=== DIRECTIONS FOR THIS TASK ===
If a line in the listing contains "need", copy it out whole.

--- RECORDS SHOWN Enclosed Below ---

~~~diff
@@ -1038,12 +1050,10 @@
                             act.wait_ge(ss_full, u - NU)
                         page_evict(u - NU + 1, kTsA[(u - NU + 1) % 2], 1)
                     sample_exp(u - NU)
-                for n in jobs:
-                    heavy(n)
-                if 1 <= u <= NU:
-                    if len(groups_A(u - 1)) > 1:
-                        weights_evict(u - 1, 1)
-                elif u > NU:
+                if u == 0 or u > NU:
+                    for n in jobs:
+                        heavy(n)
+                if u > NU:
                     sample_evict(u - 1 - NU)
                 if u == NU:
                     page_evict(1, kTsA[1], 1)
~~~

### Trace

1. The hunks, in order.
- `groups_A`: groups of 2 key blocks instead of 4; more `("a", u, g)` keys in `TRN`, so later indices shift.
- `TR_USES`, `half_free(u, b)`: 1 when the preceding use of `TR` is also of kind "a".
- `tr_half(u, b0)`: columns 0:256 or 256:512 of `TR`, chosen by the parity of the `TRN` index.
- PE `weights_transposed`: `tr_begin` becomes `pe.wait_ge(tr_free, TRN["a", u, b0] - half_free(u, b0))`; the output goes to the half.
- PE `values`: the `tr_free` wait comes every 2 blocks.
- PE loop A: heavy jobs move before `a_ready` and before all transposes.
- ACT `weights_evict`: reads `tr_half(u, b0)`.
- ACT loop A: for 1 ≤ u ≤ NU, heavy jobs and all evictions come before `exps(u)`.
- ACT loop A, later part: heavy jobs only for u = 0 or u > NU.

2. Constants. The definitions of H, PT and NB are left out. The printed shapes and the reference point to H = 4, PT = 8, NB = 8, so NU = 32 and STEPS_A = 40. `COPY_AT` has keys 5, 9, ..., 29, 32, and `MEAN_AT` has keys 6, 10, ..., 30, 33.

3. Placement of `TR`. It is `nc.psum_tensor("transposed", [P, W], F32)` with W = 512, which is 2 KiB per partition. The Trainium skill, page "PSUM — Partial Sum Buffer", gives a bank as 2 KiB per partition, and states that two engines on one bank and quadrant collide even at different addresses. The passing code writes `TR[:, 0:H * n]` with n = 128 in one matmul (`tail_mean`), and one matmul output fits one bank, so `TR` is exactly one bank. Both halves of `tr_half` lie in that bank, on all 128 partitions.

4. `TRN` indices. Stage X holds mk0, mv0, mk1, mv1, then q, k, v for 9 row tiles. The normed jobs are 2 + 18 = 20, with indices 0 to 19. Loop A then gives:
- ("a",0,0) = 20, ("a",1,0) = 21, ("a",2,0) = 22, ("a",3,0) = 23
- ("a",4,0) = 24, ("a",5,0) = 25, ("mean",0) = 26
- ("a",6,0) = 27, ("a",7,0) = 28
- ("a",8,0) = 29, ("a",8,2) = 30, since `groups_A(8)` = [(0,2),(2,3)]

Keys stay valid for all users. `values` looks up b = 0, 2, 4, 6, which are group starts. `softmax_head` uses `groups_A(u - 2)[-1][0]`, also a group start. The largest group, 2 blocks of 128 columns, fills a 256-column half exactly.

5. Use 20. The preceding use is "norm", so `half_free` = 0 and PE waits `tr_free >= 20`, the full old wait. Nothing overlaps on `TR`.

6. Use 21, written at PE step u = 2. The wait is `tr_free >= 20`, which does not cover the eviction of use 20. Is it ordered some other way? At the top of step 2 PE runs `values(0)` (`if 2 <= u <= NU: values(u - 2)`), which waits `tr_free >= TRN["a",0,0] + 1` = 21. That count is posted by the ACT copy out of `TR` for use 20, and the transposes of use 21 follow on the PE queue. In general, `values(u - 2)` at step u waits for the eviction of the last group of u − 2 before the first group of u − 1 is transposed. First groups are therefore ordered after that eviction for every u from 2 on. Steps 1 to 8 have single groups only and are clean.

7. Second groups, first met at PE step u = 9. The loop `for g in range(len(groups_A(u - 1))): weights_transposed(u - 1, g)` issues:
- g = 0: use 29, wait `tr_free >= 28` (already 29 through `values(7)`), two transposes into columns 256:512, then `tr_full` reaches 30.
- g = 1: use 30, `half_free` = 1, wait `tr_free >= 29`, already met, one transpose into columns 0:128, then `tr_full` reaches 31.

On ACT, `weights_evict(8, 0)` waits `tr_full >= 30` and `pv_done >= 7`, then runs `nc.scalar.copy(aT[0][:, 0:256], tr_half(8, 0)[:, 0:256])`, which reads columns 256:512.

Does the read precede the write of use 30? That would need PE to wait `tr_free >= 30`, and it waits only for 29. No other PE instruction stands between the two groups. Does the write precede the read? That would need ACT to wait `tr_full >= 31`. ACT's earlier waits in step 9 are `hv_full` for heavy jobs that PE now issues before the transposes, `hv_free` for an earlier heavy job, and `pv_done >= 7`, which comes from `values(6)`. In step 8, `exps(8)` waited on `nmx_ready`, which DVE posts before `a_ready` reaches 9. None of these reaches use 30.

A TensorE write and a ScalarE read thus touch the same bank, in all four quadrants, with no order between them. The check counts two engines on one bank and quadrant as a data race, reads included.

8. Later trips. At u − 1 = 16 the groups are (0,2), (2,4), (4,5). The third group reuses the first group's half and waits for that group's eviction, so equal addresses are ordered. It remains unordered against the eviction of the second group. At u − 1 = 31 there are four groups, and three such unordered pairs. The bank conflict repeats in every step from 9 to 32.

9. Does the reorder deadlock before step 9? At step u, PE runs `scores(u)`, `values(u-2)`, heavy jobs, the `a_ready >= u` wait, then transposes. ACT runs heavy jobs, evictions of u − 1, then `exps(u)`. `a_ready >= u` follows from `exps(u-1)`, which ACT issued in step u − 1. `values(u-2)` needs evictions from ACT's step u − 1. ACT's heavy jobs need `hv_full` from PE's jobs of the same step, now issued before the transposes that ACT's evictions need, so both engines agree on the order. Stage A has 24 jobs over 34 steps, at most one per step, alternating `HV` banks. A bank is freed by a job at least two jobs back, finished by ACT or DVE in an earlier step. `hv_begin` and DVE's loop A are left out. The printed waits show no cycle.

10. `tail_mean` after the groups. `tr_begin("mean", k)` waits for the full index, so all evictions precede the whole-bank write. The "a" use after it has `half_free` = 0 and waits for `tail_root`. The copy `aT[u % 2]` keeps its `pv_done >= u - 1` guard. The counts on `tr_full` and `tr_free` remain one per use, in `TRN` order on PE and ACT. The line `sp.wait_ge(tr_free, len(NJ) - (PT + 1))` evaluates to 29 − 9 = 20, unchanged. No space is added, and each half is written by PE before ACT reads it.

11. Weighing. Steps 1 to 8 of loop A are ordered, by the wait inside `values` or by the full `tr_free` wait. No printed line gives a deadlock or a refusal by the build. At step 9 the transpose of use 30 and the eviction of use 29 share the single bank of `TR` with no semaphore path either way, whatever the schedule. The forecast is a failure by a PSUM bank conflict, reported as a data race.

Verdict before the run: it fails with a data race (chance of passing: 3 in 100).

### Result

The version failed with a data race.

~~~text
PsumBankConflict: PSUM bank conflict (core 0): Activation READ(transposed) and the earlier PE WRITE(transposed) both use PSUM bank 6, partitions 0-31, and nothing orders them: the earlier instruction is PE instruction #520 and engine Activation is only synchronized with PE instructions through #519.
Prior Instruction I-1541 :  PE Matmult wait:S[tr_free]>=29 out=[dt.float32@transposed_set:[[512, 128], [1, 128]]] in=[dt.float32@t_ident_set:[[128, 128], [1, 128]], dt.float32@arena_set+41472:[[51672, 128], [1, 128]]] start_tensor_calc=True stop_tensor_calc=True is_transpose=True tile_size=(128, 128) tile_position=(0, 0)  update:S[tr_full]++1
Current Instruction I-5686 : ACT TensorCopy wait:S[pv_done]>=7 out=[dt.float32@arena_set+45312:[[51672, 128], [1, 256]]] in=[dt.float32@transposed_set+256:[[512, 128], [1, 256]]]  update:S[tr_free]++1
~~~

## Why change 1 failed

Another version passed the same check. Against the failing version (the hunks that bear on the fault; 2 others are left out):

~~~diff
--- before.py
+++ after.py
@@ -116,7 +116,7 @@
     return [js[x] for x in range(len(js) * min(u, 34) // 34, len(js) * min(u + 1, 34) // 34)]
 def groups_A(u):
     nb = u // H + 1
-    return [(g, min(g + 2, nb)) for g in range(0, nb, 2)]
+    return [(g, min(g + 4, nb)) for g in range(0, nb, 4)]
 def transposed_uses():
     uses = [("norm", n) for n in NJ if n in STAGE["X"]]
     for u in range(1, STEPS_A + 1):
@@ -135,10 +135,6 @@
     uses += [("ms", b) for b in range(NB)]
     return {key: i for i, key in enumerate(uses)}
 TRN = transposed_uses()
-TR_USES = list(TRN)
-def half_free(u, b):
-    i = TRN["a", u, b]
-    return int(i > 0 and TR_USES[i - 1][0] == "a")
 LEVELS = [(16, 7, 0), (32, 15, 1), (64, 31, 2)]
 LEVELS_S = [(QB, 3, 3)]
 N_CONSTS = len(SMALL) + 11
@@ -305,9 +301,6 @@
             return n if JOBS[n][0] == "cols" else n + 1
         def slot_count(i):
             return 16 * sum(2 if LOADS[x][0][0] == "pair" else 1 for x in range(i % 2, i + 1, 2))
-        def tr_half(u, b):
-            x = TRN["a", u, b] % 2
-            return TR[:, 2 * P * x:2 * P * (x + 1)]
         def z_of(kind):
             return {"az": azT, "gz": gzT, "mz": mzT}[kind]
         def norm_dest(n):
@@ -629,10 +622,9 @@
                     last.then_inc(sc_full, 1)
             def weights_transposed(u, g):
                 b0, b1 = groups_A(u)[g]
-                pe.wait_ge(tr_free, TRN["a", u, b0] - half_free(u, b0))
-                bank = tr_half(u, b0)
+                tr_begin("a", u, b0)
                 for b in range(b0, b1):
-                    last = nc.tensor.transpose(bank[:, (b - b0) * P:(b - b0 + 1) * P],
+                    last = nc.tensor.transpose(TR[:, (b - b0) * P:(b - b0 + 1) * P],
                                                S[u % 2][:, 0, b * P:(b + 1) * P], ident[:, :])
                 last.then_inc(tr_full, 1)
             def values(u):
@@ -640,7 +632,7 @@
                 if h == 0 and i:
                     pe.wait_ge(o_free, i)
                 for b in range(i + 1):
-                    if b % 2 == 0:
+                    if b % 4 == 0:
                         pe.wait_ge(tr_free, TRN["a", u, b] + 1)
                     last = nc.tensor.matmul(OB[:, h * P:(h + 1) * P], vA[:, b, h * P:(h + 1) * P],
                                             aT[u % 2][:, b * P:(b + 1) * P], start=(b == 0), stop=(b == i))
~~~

--- End of Enclosed RECORDS SHOWN ---

=== EXERCISE ANSWER ===
Does the read precede the write of use 30? That would need PE to wait `tr_free >= 30`, and it waits only for 29. No other PE instruction stands between the two groups. Does the write precede the read? That would need ACT to wait `tr_full >= 31`. ACT's earlier waits in step 9 are `hv_full` for heavy jobs that PE now issues before the transposes, `hv_free` for an earlier heavy job, and `pv_done >= 7`, which comes from `values(6)`. In step 8, `exps(8)` waited on `nmx_ready`, which DVE posts before `a_ready` reaches 9. None of these reaches use 30.
9. Does the reorder deadlock before step 9? At step u, PE runs `scores(u)`, `values(u-2)`, heavy jobs, the `a_ready >= u` wait, then transposes. ACT runs heavy jobs, evictions of u − 1, then `exps(u)`. `a_ready >= u` follows from `exps(u-1)`, which ACT issued in step u − 1. `values(u-2)` needs evictions from ACT's step u − 1. ACT's heavy jobs need `hv_full` from PE's jobs of the same step, now issued before the transposes that ACT's evictions need, so both engines agree on the order. Stage A has 24 jobs over 34 steps, at most one per step, alternating `HV` banks. A bank is freed by a job at least two jobs back, finished by ACT or DVE in an earlier step. `hv_begin` and DVE's loop A are left out. The printed waits show no cycle.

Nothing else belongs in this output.